## [TASK PROMPT]
Lines from the line with "Verdict before the run: it fails" to the line with "Current Instruction I-661" in the entries below, and only those, must be output exactly, with both ends included.

## [Dataset records]
◇ ◇ ◇ ◇
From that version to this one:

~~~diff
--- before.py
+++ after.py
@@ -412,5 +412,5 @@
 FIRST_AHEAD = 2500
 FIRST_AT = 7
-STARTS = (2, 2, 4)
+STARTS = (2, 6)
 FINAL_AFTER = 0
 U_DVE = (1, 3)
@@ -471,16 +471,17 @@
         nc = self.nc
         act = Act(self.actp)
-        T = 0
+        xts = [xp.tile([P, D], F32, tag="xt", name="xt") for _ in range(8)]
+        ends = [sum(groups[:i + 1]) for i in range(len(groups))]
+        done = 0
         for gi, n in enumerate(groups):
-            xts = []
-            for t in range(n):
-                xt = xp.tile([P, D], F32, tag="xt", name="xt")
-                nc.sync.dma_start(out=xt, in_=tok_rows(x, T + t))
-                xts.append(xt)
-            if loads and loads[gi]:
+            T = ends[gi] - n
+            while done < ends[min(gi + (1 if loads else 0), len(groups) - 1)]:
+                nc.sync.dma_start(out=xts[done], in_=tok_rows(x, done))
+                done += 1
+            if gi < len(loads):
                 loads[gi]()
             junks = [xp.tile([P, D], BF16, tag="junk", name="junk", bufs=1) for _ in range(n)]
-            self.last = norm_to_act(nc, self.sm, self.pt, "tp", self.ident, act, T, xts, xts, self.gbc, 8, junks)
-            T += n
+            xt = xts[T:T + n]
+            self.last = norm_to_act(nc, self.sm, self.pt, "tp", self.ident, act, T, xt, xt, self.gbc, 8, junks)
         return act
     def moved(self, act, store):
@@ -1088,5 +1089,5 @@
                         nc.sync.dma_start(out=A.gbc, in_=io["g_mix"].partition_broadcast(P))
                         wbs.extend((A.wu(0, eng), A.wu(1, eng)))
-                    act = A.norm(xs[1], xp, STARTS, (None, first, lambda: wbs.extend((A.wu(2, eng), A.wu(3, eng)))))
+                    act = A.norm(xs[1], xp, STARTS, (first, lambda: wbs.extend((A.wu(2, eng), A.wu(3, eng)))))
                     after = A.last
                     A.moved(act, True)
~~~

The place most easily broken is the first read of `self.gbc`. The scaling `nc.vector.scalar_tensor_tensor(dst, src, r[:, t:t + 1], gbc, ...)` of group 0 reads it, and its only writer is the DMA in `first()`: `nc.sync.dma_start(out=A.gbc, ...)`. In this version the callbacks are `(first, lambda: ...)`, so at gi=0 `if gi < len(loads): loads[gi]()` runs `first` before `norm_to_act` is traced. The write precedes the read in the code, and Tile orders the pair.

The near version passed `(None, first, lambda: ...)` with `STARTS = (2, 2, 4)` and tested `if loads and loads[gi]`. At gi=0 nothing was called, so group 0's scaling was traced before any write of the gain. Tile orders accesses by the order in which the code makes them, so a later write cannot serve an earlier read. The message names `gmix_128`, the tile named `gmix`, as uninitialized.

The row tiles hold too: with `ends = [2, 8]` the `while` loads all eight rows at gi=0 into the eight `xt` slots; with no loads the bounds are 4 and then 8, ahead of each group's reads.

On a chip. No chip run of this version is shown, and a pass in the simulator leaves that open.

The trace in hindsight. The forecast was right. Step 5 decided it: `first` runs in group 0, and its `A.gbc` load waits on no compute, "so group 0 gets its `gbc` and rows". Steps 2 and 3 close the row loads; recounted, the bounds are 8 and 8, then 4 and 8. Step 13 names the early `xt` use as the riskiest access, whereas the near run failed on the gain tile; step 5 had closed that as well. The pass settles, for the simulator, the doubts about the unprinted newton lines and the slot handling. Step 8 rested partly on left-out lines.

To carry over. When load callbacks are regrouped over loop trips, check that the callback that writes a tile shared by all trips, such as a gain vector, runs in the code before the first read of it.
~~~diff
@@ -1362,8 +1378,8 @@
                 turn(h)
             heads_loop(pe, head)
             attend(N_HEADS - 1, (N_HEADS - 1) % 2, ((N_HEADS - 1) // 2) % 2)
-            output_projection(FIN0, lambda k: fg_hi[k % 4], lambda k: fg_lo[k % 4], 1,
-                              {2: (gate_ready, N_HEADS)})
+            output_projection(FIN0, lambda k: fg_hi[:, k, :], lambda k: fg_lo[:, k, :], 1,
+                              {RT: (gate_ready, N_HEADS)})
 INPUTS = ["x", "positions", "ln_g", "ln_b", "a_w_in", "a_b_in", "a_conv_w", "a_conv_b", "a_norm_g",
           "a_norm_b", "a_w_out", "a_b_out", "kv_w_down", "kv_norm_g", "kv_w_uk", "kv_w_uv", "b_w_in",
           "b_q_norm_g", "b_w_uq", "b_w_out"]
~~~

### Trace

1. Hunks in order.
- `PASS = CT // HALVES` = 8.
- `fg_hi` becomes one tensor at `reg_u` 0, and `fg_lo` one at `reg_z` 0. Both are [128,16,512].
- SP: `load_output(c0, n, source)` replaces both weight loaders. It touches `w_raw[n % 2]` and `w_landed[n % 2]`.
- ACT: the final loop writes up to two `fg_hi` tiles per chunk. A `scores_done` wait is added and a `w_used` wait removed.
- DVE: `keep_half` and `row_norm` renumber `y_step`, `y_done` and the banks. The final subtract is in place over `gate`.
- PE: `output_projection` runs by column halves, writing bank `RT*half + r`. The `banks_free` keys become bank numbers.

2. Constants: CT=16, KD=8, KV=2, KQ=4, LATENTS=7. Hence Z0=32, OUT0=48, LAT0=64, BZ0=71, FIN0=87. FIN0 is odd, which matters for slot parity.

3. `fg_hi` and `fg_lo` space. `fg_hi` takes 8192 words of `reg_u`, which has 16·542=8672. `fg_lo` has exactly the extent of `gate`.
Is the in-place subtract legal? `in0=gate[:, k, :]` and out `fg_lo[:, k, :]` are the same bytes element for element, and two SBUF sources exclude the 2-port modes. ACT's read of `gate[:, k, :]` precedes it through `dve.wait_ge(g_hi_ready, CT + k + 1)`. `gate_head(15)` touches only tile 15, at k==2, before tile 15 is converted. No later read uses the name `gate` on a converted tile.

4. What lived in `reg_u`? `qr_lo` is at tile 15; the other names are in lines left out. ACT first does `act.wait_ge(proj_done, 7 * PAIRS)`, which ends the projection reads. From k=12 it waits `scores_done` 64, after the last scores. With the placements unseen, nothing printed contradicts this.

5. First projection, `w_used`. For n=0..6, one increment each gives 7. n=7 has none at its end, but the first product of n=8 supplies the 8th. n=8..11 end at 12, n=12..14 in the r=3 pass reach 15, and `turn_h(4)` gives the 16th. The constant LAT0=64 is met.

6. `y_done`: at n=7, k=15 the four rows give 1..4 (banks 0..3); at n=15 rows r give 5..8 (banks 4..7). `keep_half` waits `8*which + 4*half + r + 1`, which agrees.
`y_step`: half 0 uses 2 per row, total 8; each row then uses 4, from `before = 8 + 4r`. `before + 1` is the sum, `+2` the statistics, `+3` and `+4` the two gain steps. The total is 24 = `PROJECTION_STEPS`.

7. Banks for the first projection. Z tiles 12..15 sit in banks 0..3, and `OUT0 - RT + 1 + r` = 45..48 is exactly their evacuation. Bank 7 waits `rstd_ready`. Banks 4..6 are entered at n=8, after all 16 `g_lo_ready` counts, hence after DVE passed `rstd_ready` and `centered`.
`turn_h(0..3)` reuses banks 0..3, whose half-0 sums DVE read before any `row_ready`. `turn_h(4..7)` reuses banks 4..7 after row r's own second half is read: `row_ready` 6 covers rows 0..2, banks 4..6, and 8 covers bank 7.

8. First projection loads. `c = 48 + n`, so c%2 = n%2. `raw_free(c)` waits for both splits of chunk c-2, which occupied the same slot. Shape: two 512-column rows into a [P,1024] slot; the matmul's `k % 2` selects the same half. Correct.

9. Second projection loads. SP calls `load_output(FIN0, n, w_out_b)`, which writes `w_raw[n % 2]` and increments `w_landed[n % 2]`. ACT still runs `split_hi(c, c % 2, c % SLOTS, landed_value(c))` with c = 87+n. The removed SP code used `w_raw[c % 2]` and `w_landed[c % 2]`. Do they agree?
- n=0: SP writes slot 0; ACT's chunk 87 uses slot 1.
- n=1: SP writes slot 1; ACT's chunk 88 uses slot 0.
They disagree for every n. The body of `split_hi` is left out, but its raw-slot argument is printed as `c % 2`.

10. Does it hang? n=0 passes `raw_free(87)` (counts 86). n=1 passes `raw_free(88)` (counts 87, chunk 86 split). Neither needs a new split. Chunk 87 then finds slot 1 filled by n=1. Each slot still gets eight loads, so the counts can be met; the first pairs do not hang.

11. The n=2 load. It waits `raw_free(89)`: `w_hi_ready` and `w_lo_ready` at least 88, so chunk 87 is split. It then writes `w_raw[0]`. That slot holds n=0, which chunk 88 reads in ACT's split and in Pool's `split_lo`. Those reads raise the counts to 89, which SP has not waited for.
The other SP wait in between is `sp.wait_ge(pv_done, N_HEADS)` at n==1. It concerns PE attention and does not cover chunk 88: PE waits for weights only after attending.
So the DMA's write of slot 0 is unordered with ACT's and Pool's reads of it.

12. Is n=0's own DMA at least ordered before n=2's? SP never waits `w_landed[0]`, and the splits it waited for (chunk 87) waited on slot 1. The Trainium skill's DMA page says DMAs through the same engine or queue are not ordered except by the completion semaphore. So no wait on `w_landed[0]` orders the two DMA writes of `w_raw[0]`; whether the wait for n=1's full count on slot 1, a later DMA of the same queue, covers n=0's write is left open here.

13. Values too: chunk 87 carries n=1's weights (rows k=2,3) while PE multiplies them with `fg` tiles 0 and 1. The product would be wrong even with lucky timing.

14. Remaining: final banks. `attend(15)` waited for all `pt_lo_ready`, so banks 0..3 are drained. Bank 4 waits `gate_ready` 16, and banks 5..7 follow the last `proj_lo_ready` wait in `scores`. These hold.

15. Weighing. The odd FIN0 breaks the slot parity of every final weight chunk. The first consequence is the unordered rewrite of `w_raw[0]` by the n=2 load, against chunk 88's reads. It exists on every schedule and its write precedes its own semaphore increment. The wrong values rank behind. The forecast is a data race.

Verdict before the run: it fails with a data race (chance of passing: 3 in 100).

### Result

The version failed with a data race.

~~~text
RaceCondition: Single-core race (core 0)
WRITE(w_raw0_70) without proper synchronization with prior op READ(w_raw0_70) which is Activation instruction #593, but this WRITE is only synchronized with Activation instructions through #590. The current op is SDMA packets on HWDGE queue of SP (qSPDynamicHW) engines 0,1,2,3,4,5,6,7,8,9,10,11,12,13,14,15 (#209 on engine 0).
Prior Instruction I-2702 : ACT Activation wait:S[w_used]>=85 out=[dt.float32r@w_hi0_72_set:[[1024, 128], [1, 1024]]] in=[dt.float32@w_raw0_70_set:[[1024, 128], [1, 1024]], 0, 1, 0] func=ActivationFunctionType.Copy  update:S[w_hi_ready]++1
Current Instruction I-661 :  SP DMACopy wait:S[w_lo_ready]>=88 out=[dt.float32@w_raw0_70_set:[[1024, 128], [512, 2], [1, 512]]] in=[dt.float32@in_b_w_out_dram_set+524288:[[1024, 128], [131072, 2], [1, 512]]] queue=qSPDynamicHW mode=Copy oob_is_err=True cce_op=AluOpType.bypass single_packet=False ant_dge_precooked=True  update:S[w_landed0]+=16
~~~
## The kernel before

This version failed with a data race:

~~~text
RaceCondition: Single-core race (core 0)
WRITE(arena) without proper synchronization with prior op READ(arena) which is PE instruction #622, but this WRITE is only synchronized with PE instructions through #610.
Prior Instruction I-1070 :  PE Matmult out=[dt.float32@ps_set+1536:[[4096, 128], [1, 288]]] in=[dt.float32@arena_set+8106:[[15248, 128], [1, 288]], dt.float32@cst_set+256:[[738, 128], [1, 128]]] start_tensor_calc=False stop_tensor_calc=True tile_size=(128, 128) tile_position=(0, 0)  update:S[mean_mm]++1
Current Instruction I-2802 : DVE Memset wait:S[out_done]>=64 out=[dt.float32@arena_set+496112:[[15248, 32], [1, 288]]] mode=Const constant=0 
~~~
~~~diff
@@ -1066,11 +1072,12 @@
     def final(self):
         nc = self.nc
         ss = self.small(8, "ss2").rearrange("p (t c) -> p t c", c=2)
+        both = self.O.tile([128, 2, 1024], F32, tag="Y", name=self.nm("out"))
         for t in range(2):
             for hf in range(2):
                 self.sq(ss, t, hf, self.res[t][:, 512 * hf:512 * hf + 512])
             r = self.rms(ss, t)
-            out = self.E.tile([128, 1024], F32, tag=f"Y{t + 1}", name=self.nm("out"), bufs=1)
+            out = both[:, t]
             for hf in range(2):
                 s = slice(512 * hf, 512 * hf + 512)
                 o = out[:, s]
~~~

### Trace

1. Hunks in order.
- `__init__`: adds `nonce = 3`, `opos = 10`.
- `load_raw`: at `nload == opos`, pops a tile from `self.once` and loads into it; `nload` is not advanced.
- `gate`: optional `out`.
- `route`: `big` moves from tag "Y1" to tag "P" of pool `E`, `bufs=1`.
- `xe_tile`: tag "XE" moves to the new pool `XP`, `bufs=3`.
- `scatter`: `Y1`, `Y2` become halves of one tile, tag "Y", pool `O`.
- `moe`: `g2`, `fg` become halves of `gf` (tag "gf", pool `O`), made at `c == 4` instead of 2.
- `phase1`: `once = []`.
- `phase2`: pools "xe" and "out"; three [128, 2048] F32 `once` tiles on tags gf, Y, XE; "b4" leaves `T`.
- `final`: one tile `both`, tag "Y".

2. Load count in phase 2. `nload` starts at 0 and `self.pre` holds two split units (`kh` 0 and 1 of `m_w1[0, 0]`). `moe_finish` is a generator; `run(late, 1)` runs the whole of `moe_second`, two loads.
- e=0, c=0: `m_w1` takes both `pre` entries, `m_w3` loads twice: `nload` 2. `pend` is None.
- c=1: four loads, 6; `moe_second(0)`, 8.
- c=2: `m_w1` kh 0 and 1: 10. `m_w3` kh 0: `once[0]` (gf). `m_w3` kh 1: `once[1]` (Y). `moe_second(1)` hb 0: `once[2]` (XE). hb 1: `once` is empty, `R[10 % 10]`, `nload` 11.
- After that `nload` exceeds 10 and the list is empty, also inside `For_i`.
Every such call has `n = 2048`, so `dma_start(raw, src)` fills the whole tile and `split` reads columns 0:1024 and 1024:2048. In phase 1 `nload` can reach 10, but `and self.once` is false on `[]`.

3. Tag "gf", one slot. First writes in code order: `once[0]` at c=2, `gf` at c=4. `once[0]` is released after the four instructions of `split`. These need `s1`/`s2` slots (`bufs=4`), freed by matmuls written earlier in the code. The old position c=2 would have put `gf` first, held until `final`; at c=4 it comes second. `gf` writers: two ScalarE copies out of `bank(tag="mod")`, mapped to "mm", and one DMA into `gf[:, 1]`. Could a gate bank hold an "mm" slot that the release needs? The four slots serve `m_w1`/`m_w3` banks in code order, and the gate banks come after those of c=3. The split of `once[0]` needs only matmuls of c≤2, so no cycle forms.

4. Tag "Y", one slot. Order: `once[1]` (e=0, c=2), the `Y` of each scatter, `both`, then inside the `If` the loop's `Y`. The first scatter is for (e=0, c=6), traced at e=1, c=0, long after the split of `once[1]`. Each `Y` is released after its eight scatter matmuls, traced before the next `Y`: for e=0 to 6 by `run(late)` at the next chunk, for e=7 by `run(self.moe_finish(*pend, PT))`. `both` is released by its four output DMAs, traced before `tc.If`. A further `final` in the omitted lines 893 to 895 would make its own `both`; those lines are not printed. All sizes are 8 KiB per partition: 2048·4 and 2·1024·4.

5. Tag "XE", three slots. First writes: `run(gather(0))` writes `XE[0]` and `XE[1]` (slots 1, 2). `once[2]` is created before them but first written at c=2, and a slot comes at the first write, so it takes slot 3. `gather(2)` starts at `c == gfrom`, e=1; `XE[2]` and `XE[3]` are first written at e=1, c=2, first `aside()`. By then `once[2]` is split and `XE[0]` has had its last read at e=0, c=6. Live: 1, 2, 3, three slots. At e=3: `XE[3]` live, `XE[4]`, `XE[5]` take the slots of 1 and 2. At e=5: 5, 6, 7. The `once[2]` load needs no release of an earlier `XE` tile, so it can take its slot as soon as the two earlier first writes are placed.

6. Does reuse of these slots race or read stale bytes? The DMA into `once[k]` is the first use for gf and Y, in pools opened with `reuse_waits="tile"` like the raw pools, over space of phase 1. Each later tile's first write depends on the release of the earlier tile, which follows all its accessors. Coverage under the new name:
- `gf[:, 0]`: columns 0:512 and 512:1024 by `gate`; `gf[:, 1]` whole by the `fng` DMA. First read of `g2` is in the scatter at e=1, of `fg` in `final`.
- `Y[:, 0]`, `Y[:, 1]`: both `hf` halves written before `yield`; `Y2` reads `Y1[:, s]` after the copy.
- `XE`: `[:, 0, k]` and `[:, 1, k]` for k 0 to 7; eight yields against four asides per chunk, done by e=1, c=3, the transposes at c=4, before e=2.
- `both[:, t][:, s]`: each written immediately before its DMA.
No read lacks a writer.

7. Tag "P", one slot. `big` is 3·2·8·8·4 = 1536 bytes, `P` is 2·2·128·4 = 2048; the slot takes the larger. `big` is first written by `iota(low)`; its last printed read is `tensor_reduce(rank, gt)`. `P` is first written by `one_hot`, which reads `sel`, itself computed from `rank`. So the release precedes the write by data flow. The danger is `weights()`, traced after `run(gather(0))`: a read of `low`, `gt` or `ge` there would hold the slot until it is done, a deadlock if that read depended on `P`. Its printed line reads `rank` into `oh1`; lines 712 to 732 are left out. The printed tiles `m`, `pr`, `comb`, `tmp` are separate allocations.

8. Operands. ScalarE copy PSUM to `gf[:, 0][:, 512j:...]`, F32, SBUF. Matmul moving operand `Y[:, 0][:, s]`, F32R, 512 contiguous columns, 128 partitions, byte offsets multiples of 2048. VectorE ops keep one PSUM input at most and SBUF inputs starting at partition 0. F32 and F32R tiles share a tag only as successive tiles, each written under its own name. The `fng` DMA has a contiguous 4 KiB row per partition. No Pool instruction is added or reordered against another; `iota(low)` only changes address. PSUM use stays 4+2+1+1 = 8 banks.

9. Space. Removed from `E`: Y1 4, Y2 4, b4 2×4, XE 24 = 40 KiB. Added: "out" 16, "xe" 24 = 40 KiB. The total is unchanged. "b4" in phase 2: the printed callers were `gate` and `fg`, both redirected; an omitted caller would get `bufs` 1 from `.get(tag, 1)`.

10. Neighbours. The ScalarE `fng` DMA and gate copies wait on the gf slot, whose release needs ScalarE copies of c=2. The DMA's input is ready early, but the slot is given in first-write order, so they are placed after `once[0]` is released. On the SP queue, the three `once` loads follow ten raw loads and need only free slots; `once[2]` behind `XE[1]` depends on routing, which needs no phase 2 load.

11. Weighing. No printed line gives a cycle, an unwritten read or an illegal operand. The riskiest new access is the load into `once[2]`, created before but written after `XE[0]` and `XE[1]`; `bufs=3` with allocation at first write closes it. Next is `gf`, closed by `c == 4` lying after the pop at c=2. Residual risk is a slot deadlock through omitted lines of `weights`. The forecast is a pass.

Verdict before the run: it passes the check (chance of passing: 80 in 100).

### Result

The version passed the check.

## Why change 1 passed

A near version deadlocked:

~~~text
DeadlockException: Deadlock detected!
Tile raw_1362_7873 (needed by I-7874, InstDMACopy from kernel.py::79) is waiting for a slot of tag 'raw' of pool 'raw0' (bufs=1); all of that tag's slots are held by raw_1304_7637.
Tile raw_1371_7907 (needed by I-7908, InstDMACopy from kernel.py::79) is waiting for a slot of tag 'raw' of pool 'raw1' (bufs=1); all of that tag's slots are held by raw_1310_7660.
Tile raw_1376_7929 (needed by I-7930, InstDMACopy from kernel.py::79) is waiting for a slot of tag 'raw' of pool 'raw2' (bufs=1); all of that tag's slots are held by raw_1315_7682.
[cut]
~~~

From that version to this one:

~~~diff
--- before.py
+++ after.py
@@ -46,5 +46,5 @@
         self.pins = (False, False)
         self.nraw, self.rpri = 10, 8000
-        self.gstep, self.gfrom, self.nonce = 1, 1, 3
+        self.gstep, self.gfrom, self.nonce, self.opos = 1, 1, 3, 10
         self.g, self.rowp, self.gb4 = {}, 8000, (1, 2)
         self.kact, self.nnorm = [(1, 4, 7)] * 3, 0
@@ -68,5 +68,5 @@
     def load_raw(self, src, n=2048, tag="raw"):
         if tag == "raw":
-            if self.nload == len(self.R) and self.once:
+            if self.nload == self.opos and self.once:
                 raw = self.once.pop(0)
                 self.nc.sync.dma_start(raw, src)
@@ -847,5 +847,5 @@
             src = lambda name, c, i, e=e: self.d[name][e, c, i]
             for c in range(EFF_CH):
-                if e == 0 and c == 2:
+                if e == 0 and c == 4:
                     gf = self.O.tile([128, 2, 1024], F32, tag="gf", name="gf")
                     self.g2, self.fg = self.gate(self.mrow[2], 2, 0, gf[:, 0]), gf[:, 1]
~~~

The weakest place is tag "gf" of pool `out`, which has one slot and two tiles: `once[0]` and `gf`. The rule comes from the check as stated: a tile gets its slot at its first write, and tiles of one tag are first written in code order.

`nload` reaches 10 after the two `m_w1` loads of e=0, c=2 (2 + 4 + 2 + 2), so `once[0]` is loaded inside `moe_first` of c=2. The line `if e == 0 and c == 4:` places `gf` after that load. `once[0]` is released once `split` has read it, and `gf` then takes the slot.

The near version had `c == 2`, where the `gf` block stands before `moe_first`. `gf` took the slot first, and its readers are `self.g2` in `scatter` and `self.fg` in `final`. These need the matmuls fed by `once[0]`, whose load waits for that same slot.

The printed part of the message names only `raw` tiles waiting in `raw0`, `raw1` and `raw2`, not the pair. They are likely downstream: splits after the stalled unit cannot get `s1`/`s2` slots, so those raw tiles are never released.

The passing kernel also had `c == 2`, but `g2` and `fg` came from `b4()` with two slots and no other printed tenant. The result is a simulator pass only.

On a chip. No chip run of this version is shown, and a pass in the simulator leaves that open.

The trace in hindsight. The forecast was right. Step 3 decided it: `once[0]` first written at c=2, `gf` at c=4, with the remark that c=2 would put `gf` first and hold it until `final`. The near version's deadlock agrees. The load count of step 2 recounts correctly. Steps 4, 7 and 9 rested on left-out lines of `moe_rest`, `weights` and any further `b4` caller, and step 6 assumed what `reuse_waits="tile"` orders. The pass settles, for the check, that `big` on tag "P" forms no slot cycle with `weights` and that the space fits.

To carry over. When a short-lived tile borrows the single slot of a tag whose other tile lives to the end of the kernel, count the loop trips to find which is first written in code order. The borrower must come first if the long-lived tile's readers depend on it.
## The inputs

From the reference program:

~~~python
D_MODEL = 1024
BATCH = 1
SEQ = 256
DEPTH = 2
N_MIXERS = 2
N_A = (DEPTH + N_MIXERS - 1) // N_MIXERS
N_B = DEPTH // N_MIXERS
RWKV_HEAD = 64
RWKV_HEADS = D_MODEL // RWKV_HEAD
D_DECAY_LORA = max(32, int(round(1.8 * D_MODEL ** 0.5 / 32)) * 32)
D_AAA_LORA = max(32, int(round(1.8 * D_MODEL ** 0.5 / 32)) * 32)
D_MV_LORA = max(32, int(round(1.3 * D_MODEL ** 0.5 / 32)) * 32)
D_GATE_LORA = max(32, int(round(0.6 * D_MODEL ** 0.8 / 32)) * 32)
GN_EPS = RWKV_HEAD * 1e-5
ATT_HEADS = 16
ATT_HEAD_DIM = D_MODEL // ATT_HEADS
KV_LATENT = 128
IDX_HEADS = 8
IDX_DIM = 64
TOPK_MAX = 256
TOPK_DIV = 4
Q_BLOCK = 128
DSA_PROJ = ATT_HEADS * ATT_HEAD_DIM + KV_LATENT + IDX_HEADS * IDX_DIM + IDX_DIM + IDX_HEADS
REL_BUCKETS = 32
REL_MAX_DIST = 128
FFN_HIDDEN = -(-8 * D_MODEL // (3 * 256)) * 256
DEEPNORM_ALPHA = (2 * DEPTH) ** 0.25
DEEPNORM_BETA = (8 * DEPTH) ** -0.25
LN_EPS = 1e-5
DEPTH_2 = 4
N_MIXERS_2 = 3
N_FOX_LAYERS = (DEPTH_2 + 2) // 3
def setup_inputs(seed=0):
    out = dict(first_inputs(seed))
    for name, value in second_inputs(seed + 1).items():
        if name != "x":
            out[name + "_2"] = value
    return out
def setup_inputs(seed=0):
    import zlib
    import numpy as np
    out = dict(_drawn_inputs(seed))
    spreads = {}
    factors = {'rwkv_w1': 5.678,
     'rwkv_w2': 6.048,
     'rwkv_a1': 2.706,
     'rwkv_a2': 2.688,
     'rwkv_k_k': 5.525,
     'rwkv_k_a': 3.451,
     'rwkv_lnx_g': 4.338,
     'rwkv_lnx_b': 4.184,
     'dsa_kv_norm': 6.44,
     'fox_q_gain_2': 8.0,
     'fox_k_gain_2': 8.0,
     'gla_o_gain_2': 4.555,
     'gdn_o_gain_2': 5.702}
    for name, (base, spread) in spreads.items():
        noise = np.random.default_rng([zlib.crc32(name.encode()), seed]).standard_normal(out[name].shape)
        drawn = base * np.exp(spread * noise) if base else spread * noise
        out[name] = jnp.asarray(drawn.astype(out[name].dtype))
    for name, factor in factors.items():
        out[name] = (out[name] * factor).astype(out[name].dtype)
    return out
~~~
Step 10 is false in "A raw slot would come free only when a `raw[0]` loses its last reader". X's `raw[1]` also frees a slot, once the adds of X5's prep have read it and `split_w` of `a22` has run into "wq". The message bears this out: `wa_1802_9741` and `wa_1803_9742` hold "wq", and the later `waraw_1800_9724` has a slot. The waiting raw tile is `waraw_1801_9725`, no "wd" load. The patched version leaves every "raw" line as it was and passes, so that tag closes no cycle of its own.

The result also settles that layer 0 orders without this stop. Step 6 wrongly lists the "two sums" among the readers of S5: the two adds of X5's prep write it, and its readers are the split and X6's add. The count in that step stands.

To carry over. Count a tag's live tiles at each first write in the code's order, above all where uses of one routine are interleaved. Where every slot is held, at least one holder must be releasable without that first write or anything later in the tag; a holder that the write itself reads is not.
◇ ◇ ◇ ◇
## [EXERCISE SOLUTION]
Verdict before the run: it fails with a data race (chance of passing: 3 in 100).

### Result

The version failed with a data race.

~~~text
RaceCondition: Single-core race (core 0)
WRITE(w_raw0_70) without proper synchronization with prior op READ(w_raw0_70) which is Activation instruction #593, but this WRITE is only synchronized with Activation instructions through #590. The current op is SDMA packets on HWDGE queue of SP (qSPDynamicHW) engines 0,1,2,3,4,5,6,7,8,9,10,11,12,13,14,15 (#209 on engine 0).
Prior Instruction I-2702 : ACT Activation wait:S[w_used]>=85 out=[dt.float32r@w_hi0_72_set:[[1024, 128], [1, 1024]]] in=[dt.float32@w_raw0_70_set:[[1024, 128], [1, 1024]], 0, 1, 0] func=ActivationFunctionType.Copy  update:S[w_hi_ready]++1
Current Instruction I-661 :  SP DMACopy wait:S[w_lo_ready]>=88 out=[dt.float32@w_raw0_70_set:[[1024, 128], [512, 2], [1, 512]]] in=[dt.float32@in_b_w_out_dram_set+524288:[[1024, 128], [131072, 2], [1, 512]]] queue=qSPDynamicHW mode=Copy oob_is_err=True cce_op=AluOpType.bypass single_packet=False ant_dge_precooked=True  update:S[w_landed0]+=16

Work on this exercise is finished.